YOUR ASSIGNMENT –
In the listing that follows, count the lines that include "None", and answer with the total alone.

* * * * * * *

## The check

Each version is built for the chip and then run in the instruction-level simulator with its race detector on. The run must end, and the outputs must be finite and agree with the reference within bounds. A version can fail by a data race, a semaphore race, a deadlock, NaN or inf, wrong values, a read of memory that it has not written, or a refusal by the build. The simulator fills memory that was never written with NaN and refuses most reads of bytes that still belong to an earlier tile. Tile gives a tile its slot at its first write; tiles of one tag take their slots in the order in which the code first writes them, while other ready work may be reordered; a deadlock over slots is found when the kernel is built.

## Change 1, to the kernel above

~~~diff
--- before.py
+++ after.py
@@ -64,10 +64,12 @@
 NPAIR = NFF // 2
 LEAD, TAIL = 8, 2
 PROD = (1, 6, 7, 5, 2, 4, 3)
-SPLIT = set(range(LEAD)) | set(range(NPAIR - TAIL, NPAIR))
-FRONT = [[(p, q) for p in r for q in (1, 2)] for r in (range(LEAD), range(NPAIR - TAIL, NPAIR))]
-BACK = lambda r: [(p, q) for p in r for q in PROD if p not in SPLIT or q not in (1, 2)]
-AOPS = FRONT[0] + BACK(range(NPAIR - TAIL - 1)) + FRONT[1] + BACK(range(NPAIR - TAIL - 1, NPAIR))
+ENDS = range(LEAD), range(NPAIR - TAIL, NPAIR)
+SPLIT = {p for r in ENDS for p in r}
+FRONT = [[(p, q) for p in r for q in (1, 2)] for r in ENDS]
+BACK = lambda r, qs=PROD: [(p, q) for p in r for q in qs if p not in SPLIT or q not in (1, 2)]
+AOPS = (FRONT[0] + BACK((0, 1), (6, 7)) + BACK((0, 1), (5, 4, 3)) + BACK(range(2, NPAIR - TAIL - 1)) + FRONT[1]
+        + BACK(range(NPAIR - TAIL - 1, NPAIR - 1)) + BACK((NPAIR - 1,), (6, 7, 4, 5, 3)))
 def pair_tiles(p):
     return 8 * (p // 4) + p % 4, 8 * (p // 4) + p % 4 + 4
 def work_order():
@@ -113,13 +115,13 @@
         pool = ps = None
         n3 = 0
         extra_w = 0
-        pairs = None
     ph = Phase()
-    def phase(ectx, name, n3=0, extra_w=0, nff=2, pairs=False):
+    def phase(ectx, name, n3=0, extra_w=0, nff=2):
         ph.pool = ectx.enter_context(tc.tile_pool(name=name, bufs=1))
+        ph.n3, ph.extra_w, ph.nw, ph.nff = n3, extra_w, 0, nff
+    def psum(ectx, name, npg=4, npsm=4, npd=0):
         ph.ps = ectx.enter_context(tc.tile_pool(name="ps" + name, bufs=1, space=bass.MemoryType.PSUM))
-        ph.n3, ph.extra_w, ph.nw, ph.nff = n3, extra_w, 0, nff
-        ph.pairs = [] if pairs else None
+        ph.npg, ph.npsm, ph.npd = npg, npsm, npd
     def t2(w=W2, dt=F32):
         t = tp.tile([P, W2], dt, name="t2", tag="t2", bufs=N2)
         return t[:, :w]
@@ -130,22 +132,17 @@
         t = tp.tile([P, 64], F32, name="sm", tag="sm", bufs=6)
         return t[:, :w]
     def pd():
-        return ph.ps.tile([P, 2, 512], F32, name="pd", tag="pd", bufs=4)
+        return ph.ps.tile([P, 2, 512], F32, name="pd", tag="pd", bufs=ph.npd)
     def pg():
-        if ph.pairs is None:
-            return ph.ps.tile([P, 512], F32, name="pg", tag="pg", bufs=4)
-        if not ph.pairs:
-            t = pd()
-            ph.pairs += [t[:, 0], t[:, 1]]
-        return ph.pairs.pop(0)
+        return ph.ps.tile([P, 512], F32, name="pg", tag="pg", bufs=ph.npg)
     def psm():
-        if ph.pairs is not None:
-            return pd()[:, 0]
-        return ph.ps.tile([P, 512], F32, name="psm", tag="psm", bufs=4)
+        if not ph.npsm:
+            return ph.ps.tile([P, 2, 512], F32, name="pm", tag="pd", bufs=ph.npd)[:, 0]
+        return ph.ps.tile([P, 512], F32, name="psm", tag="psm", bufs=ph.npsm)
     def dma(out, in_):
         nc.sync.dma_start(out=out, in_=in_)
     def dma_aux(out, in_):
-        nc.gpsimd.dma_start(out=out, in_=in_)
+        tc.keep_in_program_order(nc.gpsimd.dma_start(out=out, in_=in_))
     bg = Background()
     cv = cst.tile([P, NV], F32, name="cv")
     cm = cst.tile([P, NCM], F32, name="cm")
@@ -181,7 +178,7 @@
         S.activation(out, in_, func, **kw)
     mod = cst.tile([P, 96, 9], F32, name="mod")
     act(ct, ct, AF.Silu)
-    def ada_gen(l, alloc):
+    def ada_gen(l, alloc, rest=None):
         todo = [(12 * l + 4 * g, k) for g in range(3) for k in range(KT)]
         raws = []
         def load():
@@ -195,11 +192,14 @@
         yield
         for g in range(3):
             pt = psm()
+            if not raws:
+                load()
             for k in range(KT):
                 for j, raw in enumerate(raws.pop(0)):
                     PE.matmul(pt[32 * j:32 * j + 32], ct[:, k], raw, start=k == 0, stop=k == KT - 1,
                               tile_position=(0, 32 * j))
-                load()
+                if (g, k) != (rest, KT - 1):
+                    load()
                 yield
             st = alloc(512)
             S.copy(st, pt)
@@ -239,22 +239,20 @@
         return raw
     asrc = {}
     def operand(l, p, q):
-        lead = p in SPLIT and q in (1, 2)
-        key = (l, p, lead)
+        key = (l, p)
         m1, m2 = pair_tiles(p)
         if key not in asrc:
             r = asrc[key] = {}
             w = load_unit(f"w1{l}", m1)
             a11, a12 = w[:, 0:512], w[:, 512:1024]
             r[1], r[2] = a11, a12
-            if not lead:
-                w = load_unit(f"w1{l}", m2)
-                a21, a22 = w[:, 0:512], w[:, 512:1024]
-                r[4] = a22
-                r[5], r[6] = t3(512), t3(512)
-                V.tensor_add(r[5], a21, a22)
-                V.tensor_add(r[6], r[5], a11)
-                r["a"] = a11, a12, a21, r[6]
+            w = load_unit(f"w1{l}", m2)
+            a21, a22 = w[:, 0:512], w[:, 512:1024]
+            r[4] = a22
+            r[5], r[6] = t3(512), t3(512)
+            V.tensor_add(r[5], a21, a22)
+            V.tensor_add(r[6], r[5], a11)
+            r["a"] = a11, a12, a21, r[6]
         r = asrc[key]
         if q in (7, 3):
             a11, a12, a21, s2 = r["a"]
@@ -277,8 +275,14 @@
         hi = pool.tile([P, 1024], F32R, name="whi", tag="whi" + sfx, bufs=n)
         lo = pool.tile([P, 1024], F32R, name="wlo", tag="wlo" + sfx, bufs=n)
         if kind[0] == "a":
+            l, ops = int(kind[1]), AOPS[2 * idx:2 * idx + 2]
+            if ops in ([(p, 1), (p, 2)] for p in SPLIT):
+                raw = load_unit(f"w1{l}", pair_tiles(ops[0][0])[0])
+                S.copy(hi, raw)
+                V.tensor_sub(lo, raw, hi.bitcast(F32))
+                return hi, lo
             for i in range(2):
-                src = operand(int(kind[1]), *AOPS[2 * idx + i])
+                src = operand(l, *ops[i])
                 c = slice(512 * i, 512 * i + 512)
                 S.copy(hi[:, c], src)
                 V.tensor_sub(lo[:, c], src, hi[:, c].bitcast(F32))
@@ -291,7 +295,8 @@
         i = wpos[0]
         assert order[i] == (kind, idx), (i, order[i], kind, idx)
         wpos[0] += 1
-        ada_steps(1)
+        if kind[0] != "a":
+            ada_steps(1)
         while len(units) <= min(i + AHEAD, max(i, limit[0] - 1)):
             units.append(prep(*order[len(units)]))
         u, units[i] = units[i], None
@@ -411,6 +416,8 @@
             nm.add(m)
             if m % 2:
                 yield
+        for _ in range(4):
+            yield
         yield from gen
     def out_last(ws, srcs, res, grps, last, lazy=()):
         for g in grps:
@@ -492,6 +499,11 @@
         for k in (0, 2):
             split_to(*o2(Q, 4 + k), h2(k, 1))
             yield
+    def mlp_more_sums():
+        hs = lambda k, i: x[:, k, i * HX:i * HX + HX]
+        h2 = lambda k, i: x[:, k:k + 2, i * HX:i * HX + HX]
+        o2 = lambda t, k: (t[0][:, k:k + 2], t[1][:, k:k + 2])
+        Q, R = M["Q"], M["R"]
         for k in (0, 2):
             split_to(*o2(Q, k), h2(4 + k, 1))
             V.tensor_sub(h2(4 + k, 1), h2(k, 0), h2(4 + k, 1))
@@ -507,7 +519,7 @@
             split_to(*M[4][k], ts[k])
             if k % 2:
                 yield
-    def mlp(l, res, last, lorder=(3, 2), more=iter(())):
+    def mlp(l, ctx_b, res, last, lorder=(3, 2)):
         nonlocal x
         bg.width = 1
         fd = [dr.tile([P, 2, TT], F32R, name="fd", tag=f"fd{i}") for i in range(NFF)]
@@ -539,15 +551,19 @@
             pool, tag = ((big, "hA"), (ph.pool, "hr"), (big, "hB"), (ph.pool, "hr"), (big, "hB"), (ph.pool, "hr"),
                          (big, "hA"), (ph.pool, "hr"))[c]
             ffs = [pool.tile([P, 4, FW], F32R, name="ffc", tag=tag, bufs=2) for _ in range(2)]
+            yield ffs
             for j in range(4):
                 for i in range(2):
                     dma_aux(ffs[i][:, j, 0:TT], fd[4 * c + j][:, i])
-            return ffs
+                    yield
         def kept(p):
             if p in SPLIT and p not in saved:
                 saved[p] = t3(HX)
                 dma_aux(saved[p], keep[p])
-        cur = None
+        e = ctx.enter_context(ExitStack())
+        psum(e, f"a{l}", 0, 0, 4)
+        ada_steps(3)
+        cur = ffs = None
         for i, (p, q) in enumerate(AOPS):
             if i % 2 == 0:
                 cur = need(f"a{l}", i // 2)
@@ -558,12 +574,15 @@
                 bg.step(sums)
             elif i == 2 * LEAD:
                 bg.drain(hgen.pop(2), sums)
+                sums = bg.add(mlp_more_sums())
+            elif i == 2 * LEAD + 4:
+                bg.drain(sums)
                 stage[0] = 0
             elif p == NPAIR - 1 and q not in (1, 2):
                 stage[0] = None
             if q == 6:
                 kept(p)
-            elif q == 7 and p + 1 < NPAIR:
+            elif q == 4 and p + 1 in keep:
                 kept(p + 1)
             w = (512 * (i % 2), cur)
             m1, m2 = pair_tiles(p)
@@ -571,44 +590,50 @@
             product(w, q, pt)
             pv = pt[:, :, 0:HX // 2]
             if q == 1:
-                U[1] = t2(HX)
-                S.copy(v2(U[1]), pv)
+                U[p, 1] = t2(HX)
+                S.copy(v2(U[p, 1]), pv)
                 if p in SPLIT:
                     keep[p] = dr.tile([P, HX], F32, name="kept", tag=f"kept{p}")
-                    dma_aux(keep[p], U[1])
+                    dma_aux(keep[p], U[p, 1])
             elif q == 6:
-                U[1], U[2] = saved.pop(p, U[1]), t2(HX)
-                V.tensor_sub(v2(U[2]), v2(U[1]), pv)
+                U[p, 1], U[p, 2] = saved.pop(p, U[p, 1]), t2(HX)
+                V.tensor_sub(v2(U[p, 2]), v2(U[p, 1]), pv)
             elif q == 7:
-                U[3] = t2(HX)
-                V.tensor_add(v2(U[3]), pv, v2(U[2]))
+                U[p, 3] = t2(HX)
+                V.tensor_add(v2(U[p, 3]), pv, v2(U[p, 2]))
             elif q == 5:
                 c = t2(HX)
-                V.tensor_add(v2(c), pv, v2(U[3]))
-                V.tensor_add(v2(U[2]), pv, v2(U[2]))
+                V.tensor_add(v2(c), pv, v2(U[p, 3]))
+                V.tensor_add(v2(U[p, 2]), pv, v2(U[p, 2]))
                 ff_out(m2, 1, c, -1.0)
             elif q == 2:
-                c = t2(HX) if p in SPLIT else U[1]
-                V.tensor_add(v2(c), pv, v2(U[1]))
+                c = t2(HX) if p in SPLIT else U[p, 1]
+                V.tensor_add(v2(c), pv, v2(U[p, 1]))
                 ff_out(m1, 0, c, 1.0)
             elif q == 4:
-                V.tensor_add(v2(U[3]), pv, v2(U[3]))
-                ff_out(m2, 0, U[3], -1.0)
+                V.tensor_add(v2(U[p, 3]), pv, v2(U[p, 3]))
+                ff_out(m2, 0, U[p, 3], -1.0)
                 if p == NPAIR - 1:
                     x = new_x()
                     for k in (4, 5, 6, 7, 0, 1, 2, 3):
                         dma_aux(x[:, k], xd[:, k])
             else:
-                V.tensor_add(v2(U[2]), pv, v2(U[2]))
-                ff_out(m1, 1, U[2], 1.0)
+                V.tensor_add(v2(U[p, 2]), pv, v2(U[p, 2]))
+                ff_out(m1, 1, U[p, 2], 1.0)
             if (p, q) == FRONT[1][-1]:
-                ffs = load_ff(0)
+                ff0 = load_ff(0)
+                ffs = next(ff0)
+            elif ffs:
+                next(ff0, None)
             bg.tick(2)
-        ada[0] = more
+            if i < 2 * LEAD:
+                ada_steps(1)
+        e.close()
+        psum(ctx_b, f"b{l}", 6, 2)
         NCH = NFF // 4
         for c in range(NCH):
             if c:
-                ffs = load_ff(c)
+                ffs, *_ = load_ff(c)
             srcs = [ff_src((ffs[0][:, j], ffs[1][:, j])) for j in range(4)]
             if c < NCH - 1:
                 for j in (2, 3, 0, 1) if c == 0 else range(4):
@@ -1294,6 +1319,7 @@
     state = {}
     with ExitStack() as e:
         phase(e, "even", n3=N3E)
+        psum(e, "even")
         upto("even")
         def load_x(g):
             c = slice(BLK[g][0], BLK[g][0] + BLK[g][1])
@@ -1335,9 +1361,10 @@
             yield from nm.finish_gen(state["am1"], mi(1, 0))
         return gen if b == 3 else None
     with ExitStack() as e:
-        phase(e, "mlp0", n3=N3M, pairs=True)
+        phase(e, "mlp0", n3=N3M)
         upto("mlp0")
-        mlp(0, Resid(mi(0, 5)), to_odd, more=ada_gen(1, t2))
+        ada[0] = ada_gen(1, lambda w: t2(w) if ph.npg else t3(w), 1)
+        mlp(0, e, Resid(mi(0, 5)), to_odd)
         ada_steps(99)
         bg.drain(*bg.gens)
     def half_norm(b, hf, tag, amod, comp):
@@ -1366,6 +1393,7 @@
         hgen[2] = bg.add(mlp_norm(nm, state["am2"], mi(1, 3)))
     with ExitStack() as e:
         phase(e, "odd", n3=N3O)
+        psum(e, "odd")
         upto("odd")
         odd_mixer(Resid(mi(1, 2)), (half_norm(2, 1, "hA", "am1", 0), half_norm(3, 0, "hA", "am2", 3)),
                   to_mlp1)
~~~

* * * * * * *

REPLY –
12